**MATERIAL FOR THE TASK**.
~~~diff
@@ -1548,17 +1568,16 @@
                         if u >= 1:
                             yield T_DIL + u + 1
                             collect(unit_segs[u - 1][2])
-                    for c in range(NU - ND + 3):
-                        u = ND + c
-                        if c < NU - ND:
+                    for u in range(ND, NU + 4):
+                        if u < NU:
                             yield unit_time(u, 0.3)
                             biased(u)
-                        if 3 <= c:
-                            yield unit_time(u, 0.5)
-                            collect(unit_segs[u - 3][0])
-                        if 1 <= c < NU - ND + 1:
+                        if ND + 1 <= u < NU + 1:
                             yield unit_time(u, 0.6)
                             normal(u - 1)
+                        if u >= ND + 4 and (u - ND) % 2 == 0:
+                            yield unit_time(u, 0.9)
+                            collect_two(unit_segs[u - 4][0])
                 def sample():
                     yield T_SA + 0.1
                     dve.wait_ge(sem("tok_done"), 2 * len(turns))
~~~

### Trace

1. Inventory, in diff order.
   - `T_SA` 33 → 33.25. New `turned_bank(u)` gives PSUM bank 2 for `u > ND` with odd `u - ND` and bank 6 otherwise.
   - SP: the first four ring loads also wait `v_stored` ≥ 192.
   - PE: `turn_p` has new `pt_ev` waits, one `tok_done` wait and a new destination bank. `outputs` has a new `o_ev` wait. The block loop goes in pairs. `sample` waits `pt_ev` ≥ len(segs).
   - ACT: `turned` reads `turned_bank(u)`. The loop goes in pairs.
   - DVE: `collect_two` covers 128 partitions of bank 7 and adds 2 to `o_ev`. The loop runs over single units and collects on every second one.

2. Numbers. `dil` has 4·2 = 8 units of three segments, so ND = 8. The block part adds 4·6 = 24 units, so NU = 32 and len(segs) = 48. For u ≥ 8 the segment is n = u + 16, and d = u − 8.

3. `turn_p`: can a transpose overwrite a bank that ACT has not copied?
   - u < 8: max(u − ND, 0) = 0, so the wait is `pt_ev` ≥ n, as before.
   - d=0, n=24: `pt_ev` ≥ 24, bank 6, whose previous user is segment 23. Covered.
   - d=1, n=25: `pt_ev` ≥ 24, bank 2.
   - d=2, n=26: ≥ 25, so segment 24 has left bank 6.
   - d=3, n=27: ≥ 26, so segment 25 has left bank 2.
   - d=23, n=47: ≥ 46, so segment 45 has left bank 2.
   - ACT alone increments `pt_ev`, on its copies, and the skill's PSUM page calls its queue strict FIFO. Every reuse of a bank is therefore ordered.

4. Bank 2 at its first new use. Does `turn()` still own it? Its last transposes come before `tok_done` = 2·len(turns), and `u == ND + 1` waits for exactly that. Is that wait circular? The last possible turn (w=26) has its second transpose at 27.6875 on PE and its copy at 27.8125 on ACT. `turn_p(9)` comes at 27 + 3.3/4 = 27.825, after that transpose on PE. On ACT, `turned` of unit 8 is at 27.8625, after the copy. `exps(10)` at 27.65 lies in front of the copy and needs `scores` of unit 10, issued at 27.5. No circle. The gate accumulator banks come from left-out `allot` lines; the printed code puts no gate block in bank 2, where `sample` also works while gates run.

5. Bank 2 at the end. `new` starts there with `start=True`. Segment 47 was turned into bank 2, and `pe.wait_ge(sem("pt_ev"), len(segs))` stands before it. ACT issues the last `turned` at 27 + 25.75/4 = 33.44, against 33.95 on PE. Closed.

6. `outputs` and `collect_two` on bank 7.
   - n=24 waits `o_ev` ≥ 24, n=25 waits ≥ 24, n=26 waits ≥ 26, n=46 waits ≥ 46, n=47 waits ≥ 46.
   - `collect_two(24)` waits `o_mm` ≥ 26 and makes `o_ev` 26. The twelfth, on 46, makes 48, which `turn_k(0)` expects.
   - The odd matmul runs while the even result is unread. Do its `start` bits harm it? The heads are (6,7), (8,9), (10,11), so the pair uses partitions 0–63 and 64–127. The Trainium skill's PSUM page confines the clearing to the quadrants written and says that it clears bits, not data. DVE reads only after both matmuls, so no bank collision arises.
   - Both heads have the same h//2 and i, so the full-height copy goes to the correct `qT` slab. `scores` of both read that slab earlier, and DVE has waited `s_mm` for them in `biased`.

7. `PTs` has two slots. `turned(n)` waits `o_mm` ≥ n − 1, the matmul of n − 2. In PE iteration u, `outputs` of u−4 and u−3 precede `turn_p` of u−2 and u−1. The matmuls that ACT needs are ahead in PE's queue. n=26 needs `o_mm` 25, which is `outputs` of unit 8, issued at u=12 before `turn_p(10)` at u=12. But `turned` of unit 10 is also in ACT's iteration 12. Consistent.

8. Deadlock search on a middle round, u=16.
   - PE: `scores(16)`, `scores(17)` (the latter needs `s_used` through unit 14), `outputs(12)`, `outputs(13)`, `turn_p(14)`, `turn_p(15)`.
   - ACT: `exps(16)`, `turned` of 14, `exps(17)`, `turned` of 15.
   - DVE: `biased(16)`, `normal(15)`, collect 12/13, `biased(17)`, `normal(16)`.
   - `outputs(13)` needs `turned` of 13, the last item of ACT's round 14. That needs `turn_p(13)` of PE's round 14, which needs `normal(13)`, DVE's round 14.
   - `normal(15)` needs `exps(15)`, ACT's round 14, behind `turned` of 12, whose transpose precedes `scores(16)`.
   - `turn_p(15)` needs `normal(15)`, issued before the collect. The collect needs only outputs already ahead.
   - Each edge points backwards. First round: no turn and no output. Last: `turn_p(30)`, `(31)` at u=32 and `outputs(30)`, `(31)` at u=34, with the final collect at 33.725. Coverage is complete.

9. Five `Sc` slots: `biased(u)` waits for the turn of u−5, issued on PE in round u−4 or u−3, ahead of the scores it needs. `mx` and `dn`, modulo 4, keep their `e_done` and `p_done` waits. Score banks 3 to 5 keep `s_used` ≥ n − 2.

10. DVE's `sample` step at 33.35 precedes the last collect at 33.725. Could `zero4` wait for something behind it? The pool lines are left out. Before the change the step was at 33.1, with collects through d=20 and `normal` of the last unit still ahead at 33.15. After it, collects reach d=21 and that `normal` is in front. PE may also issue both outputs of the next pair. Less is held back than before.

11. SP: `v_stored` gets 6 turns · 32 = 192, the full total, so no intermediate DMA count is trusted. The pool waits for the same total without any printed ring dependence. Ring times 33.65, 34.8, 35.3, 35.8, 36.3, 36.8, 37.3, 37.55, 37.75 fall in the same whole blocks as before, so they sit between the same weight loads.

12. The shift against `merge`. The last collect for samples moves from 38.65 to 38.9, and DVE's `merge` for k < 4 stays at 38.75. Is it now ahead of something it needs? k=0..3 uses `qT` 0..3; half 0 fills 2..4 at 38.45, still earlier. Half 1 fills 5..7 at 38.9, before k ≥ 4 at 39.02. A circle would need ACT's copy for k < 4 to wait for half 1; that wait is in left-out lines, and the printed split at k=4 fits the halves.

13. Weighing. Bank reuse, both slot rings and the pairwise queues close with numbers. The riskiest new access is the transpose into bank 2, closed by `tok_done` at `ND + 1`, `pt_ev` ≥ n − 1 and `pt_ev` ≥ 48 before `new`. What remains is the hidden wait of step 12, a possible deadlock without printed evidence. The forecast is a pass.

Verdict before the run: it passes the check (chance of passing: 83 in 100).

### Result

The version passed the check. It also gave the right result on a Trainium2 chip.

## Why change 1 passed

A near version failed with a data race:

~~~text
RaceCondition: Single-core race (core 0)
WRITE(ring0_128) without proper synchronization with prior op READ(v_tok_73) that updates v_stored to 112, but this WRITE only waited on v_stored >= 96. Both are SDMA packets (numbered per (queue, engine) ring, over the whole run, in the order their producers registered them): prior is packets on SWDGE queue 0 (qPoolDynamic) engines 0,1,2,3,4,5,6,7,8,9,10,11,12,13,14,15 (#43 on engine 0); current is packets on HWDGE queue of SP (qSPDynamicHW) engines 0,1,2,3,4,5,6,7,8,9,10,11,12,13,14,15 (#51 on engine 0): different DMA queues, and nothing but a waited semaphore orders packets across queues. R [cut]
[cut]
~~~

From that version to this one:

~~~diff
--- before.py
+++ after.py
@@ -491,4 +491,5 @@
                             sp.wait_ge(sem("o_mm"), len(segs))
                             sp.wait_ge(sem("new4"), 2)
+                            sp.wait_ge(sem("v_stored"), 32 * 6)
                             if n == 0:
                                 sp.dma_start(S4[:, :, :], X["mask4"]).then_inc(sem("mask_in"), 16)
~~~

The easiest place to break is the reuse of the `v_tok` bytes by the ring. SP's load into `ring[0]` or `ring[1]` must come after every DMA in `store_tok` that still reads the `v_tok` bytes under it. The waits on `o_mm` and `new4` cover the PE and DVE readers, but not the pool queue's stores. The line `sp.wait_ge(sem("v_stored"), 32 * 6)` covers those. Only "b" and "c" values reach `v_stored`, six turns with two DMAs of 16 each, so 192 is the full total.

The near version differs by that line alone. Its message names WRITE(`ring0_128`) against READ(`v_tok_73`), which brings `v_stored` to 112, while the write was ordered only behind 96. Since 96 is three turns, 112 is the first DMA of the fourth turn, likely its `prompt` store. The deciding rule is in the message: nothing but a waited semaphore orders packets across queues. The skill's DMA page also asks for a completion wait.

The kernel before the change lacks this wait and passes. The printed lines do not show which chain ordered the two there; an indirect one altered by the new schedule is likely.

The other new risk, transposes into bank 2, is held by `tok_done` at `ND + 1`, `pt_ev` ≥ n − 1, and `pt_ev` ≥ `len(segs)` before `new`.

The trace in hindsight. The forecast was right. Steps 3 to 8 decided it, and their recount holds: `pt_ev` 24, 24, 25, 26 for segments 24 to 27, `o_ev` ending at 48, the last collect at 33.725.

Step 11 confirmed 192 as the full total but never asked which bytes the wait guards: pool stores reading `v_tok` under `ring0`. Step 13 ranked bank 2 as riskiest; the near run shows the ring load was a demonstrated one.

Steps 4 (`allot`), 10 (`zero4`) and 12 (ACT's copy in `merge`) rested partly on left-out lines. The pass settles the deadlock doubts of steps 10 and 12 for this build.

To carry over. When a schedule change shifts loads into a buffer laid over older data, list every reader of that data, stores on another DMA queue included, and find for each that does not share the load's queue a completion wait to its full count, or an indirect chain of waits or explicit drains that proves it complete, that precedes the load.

**AIM OF THE TASK**.
Transcribe the listing above line for line, from the first line to the line containing "- u < 8: max(u", inclusive, with no other lines.

**FINISHED TASK**.
~~~diff
@@ -1548,17 +1568,16 @@
                         if u >= 1:
                             yield T_DIL + u + 1
                             collect(unit_segs[u - 1][2])
-                    for c in range(NU - ND + 3):
-                        u = ND + c
-                        if c < NU - ND:
+                    for u in range(ND, NU + 4):
+                        if u < NU:
                             yield unit_time(u, 0.3)
                             biased(u)
-                        if 3 <= c:
-                            yield unit_time(u, 0.5)
-                            collect(unit_segs[u - 3][0])
-                        if 1 <= c < NU - ND + 1:
+                        if ND + 1 <= u < NU + 1:
                             yield unit_time(u, 0.6)
                             normal(u - 1)
+                        if u >= ND + 4 and (u - ND) % 2 == 0:
+                            yield unit_time(u, 0.9)
+                            collect_two(unit_segs[u - 4][0])
                 def sample():
                     yield T_SA + 0.1
                     dve.wait_ge(sem("tok_done"), 2 * len(turns))
~~~

### Trace

1. Inventory, in diff order.
   - `T_SA` 33 → 33.25. New `turned_bank(u)` gives PSUM bank 2 for `u > ND` with odd `u - ND` and bank 6 otherwise.
   - SP: the first four ring loads also wait `v_stored` ≥ 192.
   - PE: `turn_p` has new `pt_ev` waits, one `tok_done` wait and a new destination bank. `outputs` has a new `o_ev` wait. The block loop goes in pairs. `sample` waits `pt_ev` ≥ len(segs).
   - ACT: `turned` reads `turned_bank(u)`. The loop goes in pairs.
   - DVE: `collect_two` covers 128 partitions of bank 7 and adds 2 to `o_ev`. The loop runs over single units and collects on every second one.

2. Numbers. `dil` has 4·2 = 8 units of three segments, so ND = 8. The block part adds 4·6 = 24 units, so NU = 32 and len(segs) = 48. For u ≥ 8 the segment is n = u + 16, and d = u − 8.

3. `turn_p`: can a transpose overwrite a bank that ACT has not copied?
   - u < 8: max(u − ND, 0) = 0, so the wait is `pt_ev` ≥ n, as before.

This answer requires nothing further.